• BRIEF: Only one stretch of the records below is wanted: the lines from the one holding "ffn1 reads it." through the one holding "6. ACT and DVE". Return it exactly, both ends included.

Records from a data source:
#####

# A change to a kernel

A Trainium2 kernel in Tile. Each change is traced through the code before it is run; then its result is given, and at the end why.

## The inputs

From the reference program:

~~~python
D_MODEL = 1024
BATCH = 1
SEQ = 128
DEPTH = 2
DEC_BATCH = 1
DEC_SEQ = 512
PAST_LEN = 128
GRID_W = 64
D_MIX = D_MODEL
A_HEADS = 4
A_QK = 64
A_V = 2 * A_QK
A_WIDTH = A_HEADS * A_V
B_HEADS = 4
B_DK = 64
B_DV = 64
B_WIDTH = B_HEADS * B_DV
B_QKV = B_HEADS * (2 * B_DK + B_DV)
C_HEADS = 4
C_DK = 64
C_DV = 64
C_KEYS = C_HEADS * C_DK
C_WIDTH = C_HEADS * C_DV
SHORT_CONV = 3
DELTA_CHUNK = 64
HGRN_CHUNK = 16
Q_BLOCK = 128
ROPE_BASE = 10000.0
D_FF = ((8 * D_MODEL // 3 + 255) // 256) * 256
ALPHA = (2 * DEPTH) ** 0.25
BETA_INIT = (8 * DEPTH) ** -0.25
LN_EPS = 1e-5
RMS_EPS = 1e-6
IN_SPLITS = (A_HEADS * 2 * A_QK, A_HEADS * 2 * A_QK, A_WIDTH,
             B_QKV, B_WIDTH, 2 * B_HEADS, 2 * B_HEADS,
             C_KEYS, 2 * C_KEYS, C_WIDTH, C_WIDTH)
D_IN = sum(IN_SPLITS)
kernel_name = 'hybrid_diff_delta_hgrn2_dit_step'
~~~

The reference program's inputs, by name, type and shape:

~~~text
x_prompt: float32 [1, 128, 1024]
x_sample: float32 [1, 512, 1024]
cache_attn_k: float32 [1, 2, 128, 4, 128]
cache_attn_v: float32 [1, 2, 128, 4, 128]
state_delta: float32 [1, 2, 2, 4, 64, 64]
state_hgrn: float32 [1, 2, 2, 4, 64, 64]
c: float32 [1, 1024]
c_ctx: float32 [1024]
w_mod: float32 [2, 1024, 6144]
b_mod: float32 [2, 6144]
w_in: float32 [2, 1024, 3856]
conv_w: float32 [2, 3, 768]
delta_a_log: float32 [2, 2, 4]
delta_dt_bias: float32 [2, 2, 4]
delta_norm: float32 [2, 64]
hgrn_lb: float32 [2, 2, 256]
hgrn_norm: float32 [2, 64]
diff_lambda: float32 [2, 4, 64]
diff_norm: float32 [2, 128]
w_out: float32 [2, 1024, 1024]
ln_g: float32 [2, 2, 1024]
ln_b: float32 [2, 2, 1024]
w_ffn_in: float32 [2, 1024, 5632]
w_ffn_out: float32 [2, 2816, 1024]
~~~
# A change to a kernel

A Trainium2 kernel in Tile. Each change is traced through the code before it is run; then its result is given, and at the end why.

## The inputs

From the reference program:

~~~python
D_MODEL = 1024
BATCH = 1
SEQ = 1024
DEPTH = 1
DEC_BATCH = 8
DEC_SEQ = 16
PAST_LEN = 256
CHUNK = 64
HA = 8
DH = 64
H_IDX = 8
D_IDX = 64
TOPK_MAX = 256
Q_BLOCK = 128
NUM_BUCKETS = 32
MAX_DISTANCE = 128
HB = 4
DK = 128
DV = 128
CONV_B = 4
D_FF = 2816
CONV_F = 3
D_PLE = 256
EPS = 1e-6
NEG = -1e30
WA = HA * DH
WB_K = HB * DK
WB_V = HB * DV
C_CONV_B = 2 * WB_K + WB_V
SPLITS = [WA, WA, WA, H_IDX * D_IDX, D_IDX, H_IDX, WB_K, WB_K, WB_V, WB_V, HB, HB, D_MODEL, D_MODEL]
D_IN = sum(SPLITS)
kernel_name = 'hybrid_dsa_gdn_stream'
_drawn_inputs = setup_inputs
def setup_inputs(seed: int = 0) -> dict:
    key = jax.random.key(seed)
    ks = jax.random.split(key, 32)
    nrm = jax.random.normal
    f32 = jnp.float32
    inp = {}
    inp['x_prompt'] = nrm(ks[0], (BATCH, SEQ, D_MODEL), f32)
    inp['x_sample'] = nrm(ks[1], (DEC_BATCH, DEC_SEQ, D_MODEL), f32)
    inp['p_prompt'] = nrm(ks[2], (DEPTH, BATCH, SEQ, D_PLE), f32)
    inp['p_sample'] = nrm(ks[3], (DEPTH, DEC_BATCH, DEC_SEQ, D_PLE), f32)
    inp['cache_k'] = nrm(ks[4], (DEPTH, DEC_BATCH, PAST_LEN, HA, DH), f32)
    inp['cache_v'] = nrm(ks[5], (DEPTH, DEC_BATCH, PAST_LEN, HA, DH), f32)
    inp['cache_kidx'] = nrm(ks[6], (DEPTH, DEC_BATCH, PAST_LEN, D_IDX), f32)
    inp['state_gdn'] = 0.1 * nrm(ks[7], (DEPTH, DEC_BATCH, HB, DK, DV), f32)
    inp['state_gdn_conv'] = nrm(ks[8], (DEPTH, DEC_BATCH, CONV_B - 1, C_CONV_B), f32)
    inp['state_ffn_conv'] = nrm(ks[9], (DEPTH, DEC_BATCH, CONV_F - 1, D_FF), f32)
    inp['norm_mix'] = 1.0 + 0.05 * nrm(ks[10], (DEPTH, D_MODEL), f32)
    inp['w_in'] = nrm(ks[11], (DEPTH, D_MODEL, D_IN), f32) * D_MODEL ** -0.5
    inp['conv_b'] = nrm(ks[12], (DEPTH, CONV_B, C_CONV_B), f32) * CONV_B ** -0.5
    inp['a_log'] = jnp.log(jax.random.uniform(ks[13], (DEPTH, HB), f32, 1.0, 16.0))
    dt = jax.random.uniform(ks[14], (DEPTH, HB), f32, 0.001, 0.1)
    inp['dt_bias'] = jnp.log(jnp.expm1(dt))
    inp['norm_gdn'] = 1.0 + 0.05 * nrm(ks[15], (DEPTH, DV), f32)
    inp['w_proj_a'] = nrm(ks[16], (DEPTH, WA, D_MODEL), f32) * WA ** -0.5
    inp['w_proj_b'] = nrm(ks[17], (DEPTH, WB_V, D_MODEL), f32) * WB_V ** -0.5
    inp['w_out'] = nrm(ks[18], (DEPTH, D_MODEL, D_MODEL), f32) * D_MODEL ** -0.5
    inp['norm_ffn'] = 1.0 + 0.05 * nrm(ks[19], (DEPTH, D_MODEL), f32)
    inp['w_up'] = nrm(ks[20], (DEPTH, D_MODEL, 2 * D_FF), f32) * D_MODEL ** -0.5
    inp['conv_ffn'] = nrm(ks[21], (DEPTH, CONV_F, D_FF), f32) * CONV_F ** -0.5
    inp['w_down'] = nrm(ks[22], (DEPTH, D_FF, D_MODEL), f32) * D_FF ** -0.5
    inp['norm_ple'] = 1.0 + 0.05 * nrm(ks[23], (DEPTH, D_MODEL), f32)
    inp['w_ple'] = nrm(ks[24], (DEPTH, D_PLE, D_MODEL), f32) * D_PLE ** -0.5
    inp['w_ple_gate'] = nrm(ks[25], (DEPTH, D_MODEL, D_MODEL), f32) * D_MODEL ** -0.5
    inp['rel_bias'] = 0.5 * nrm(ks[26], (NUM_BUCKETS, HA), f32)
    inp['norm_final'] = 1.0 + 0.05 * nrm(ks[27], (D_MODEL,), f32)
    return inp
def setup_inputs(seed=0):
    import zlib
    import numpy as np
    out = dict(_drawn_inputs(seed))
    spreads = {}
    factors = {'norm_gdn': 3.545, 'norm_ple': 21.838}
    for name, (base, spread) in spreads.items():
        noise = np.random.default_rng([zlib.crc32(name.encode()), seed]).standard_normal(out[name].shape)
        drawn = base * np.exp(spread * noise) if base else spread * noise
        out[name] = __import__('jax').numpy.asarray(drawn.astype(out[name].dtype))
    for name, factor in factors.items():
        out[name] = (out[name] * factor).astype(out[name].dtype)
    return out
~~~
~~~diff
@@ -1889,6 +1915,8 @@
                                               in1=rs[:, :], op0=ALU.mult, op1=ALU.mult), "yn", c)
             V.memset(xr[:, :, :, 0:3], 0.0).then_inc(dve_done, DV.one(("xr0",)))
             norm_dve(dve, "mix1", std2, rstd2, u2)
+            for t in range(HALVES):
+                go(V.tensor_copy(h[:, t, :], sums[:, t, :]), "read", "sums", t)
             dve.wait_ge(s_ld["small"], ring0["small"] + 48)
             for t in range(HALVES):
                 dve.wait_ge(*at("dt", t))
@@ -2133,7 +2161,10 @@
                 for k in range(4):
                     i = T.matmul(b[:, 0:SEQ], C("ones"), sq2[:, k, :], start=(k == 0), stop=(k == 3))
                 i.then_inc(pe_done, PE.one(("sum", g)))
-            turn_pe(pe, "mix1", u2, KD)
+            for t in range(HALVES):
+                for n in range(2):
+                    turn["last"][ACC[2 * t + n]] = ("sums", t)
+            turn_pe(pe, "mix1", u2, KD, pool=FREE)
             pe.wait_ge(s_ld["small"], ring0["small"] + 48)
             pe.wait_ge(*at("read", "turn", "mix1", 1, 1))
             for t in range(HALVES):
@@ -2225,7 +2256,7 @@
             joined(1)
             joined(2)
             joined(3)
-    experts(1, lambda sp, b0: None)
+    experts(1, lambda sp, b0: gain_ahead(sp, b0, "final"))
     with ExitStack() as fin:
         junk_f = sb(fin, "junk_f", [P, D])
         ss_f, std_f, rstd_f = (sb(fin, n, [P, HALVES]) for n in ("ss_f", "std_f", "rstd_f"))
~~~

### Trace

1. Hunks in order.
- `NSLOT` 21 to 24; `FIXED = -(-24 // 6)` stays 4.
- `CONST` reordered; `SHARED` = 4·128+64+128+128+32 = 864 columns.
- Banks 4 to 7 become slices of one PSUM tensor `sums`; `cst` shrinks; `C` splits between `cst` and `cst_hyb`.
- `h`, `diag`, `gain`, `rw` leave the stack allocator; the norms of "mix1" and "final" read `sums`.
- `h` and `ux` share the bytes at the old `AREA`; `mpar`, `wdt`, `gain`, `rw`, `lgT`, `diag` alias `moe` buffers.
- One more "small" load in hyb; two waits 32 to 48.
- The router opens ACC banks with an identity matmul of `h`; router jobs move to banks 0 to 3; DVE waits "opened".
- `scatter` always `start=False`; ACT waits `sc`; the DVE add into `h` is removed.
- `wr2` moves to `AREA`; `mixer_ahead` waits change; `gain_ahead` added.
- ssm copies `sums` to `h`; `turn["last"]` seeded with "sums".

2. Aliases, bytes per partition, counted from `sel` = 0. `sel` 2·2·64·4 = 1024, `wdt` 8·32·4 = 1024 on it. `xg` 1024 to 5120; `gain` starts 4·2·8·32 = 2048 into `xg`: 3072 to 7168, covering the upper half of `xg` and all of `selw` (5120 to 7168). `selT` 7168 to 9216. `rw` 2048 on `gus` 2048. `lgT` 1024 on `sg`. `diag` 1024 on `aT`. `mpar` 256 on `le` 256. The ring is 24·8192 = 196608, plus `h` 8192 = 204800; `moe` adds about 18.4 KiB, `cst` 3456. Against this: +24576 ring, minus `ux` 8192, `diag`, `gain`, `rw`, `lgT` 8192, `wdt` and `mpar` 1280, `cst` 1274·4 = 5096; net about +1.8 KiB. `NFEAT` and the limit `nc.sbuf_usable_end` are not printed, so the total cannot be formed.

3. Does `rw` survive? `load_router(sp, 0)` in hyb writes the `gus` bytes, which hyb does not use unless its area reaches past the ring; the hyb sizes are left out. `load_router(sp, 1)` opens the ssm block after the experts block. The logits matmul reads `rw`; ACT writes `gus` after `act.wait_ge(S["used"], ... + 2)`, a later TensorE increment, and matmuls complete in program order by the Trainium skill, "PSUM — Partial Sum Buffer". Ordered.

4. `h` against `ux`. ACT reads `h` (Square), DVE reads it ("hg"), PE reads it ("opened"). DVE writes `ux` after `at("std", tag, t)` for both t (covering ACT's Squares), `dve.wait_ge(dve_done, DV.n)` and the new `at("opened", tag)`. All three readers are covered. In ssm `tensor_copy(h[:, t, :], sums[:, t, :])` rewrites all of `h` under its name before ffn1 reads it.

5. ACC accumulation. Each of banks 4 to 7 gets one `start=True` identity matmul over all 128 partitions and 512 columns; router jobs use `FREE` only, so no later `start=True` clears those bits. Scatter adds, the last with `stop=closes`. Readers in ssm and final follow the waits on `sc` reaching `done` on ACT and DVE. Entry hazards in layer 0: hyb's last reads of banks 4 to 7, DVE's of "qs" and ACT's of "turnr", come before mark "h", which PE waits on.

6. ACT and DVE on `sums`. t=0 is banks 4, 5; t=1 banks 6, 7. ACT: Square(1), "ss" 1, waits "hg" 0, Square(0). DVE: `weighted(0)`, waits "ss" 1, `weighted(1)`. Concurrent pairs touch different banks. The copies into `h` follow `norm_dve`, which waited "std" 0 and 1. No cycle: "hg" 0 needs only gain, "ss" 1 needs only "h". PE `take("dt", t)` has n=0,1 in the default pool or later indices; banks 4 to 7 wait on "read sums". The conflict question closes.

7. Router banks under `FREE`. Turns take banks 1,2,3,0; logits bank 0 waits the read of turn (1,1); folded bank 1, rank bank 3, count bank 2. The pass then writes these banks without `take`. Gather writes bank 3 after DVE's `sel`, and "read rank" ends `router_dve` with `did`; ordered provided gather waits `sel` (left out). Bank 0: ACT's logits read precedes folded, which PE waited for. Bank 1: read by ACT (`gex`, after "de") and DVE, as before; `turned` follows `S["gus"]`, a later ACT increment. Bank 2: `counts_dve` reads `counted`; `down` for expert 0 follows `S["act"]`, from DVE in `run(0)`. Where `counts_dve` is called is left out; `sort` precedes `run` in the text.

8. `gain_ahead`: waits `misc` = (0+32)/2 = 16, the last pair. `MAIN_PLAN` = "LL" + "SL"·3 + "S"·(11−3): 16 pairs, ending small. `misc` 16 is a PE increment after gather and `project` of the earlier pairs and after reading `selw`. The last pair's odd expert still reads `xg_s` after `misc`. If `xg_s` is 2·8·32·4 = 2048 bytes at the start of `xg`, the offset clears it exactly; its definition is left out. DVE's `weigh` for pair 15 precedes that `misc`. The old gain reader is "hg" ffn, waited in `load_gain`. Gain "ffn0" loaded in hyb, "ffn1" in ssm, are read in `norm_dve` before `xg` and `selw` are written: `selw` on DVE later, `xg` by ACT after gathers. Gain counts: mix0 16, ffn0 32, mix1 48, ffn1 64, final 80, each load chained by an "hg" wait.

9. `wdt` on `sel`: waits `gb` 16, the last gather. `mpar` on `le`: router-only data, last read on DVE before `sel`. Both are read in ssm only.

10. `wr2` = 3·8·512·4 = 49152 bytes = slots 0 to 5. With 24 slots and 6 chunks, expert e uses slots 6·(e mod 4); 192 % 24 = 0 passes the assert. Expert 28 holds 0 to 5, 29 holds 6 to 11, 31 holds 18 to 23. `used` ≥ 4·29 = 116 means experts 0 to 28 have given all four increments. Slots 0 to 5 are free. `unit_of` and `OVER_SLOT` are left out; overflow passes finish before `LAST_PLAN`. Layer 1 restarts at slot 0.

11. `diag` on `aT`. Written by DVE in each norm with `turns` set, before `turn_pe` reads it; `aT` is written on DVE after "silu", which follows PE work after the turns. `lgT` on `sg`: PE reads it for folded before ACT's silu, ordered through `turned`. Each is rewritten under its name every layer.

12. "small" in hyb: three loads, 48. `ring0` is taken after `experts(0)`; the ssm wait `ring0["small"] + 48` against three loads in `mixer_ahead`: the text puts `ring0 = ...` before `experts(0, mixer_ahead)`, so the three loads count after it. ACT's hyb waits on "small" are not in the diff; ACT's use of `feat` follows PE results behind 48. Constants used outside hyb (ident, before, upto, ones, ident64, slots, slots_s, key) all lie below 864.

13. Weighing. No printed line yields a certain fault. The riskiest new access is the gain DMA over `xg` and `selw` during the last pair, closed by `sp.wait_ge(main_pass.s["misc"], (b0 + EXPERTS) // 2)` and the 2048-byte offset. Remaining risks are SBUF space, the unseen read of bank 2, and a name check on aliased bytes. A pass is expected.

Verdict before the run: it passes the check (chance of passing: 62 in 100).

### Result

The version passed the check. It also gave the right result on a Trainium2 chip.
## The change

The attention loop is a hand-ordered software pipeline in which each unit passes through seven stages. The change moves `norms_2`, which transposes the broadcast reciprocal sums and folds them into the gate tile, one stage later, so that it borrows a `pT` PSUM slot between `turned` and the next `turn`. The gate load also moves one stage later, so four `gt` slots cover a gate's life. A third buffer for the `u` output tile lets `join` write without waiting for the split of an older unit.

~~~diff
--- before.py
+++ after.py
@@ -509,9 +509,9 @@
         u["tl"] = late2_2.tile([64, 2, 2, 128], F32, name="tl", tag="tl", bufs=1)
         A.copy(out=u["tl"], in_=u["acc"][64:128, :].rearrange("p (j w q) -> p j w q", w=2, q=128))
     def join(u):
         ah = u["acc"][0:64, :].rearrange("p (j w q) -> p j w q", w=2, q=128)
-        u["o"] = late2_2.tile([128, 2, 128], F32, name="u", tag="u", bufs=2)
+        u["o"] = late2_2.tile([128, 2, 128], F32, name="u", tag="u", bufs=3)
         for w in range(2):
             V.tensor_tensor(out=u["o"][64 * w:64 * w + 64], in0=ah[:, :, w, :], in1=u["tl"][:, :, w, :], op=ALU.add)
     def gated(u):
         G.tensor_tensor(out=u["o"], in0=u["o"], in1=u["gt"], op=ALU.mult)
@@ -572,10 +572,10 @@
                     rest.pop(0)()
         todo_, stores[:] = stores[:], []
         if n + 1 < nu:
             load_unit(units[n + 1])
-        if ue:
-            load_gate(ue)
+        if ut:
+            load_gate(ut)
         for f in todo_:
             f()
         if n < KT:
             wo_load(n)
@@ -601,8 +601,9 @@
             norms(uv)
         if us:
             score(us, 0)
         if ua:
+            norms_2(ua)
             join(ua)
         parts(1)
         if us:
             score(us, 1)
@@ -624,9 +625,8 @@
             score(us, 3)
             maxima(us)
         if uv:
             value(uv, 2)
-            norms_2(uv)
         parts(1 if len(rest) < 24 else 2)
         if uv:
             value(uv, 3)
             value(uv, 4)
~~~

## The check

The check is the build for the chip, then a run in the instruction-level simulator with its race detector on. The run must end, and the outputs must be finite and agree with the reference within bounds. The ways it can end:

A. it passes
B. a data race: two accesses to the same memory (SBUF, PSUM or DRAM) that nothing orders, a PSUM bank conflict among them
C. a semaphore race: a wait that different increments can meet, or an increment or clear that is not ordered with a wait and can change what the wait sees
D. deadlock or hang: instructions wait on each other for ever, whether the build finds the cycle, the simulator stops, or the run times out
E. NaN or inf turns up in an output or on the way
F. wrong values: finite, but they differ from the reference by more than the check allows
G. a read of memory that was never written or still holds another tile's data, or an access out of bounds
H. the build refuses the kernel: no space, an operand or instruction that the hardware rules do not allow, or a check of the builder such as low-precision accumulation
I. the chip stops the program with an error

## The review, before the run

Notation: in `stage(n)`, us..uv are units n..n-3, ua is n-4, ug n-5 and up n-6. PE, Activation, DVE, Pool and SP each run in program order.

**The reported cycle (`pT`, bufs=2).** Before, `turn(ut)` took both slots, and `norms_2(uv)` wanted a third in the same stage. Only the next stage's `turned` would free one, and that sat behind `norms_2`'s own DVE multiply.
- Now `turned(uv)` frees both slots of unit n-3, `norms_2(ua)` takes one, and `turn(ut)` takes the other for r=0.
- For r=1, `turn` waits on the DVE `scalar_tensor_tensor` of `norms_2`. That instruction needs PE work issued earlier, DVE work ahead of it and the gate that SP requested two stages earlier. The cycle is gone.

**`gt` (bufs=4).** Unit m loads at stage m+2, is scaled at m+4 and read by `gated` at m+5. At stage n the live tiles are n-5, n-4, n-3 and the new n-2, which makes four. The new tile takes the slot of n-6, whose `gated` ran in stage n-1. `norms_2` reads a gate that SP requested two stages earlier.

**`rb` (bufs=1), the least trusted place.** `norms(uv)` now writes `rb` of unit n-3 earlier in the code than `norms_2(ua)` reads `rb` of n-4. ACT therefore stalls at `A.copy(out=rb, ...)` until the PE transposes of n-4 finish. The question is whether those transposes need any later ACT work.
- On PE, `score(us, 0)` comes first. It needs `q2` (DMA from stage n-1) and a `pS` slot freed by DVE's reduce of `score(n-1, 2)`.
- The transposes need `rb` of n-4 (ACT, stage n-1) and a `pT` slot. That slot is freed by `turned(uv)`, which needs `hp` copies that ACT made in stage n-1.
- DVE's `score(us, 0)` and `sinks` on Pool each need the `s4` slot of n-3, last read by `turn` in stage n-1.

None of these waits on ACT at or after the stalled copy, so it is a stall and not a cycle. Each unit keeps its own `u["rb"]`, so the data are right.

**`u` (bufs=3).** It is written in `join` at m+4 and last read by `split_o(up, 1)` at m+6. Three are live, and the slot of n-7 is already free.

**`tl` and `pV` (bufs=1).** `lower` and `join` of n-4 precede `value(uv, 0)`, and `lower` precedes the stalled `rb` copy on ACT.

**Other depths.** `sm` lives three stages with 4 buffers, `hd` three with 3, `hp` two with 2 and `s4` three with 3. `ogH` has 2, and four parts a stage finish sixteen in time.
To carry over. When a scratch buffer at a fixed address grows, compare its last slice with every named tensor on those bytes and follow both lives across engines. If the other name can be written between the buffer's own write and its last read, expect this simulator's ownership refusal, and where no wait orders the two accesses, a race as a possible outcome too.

#####

• WORKED SOLUTION:
4. `h` against `ux`. ACT reads `h` (Square), DVE reads it ("hg"), PE reads it ("opened"). DVE writes `ux` after `at("std", tag, t)` for both t (covering ACT's Squares), `dve.wait_ge(dve_done, DV.n)` and the new `at("opened", tag)`. All three readers are covered. In ssm `tensor_copy(h[:, t, :], sums[:, t, :])` rewrites all of `h` under its name before ffn1 reads it.

5. ACC accumulation. Each of banks 4 to 7 gets one `start=True` identity matmul over all 128 partitions and 512 columns; router jobs use `FREE` only, so no later `start=True` clears those bits. Scatter adds, the last with `stop=closes`. Readers in ssm and final follow the waits on `sc` reaching `done` on ACT and DVE. Entry hazards in layer 0: hyb's last reads of banks 4 to 7, DVE's of "qs" and ACT's of "turnr", come before mark "h", which PE waits on.

6. ACT and DVE on `sums`. t=0 is banks 4, 5; t=1 banks 6, 7. ACT: Square(1), "ss" 1, waits "hg" 0, Square(0). DVE: `weighted(0)`, waits "ss" 1, `weighted(1)`. Concurrent pairs touch different banks. The copies into `h` follow `norm_dve`, which waited "std" 0 and 1. No cycle: "hg" 0 needs only gain, "ss" 1 needs only "h". PE `take("dt", t)` has n=0,1 in the default pool or later indices; banks 4 to 7 wait on "read sums". The conflict question closes.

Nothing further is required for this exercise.